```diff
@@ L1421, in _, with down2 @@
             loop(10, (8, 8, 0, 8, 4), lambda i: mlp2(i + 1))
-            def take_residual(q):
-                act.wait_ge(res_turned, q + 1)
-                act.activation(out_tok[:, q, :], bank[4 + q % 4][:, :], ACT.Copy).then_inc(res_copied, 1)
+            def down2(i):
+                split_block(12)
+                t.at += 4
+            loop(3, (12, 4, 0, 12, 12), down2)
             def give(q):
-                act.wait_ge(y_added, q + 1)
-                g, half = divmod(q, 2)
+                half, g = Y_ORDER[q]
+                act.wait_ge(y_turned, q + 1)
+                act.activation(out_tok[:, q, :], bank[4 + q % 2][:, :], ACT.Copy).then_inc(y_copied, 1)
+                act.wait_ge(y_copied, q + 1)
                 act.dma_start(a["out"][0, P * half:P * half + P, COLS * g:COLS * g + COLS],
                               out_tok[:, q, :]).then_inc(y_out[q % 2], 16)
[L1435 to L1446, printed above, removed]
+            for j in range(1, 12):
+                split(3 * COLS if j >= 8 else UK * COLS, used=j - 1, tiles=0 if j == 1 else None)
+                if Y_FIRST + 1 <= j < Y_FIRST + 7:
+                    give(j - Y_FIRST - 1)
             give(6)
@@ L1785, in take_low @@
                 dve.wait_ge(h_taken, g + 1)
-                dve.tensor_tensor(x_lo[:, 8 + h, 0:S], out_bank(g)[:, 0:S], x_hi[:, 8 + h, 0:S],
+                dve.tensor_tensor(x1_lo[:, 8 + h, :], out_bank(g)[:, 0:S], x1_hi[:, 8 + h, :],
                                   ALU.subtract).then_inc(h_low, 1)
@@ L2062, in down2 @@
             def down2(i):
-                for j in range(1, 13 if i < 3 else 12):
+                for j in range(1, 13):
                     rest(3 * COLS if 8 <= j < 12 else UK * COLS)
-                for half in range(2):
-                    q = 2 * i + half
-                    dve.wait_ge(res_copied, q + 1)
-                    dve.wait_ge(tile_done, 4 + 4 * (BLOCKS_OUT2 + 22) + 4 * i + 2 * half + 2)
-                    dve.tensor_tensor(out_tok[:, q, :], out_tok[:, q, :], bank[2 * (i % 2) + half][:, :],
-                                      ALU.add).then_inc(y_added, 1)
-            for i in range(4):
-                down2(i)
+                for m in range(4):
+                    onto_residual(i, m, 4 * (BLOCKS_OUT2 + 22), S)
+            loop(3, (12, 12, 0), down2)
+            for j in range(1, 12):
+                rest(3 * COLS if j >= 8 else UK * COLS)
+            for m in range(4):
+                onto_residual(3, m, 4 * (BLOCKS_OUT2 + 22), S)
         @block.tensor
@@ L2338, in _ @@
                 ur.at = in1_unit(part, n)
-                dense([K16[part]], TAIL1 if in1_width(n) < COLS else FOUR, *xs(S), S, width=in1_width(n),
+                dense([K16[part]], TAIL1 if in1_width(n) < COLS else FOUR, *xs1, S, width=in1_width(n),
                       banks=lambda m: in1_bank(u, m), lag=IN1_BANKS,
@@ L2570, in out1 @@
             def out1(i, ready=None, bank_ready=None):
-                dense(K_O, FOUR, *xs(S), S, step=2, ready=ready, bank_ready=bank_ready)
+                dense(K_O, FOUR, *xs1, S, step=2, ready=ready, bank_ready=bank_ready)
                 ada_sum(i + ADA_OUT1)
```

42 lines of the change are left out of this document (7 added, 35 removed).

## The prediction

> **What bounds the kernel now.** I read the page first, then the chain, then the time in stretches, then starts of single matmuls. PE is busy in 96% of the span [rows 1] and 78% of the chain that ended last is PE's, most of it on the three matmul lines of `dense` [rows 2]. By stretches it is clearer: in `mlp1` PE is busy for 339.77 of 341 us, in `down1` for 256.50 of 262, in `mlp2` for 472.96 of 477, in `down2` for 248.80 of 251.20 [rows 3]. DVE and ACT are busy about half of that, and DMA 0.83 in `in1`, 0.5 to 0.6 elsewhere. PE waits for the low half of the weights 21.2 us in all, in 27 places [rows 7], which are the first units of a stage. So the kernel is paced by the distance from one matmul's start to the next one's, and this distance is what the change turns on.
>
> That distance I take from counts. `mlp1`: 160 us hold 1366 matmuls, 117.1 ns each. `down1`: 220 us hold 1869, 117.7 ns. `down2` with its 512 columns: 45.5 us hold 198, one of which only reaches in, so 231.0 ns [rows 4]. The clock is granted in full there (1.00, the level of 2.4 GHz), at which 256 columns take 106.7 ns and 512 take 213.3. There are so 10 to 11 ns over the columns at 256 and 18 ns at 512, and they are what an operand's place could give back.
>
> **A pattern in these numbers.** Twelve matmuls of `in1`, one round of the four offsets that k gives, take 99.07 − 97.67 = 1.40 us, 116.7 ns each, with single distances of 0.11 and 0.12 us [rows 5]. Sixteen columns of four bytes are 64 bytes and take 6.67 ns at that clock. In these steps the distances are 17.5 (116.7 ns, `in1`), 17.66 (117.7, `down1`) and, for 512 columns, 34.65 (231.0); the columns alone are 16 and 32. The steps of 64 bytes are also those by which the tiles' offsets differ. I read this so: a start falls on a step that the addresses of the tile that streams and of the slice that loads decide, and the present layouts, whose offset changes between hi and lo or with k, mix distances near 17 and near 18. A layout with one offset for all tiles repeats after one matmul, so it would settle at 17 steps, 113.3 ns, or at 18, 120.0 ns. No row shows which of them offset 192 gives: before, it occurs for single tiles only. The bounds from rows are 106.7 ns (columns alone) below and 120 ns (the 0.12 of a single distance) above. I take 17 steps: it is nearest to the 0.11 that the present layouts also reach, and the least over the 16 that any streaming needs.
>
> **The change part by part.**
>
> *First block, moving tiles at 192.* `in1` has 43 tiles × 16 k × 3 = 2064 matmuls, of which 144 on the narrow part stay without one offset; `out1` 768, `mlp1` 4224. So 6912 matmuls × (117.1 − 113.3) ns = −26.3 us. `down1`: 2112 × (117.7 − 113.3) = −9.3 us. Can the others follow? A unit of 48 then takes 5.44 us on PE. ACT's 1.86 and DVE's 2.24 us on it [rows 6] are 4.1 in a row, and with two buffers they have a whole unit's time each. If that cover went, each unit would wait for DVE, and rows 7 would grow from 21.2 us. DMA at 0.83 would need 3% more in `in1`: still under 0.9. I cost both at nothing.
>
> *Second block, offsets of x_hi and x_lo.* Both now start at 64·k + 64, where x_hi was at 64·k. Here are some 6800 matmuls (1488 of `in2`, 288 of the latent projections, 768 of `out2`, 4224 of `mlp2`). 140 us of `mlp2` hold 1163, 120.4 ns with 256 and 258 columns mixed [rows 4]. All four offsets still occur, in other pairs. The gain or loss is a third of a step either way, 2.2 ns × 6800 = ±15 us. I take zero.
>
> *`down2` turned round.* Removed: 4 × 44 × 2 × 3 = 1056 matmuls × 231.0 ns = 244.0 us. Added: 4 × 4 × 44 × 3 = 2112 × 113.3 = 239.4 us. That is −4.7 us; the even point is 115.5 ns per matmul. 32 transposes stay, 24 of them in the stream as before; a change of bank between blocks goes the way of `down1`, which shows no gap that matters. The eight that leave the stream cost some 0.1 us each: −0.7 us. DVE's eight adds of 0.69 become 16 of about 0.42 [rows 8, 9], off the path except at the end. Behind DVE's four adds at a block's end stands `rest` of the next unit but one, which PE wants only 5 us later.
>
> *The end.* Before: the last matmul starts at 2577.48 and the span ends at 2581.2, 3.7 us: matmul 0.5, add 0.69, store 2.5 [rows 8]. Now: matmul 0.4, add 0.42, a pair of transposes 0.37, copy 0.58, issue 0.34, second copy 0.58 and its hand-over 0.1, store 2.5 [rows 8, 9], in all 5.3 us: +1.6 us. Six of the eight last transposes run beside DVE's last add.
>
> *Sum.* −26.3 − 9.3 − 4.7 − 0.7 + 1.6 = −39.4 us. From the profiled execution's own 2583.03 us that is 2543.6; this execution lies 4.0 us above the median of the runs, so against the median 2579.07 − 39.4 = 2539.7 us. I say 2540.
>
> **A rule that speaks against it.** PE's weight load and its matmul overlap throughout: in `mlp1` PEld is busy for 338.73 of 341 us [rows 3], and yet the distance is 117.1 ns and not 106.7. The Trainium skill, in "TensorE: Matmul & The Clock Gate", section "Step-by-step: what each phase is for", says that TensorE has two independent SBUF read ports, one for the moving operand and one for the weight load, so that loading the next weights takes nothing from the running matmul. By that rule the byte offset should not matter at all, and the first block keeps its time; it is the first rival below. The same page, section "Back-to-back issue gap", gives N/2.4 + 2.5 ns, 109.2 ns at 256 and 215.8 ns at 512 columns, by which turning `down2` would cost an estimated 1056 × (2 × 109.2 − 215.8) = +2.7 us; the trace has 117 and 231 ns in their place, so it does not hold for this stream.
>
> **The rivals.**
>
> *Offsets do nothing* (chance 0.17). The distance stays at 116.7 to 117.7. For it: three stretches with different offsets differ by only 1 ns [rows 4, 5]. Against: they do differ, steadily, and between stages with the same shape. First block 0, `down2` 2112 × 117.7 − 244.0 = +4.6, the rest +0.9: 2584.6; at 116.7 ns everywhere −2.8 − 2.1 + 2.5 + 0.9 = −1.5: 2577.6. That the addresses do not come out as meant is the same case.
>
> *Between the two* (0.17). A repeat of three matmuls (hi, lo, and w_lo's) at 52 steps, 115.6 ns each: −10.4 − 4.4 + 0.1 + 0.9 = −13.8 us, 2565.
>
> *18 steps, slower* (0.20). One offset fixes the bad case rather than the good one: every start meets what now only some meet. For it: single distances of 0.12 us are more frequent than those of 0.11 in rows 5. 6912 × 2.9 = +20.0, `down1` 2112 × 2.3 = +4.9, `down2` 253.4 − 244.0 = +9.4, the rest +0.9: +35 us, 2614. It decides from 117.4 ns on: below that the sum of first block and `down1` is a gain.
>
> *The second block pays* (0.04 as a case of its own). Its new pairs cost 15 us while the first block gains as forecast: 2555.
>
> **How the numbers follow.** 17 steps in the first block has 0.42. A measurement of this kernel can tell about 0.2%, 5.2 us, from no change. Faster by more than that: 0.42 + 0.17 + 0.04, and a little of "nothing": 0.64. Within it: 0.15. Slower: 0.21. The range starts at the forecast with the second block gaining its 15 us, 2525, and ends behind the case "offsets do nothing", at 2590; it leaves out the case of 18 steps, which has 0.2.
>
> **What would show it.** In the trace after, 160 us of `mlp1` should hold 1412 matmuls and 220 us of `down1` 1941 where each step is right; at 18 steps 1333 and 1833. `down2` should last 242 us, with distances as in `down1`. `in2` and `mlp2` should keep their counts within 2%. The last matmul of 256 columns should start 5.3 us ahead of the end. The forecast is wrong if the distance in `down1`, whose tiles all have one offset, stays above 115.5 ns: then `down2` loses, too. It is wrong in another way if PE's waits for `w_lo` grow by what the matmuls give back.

Work instructions: Copy each line of the data that contains the word "lambda", leaving the other lines out.

Result of this exercise:
             loop(10, (8, 8, 0, 8, 4), lambda i: mlp2(i + 1))
                       banks=lambda m: in1_bank(u, m), lag=IN1_BANKS,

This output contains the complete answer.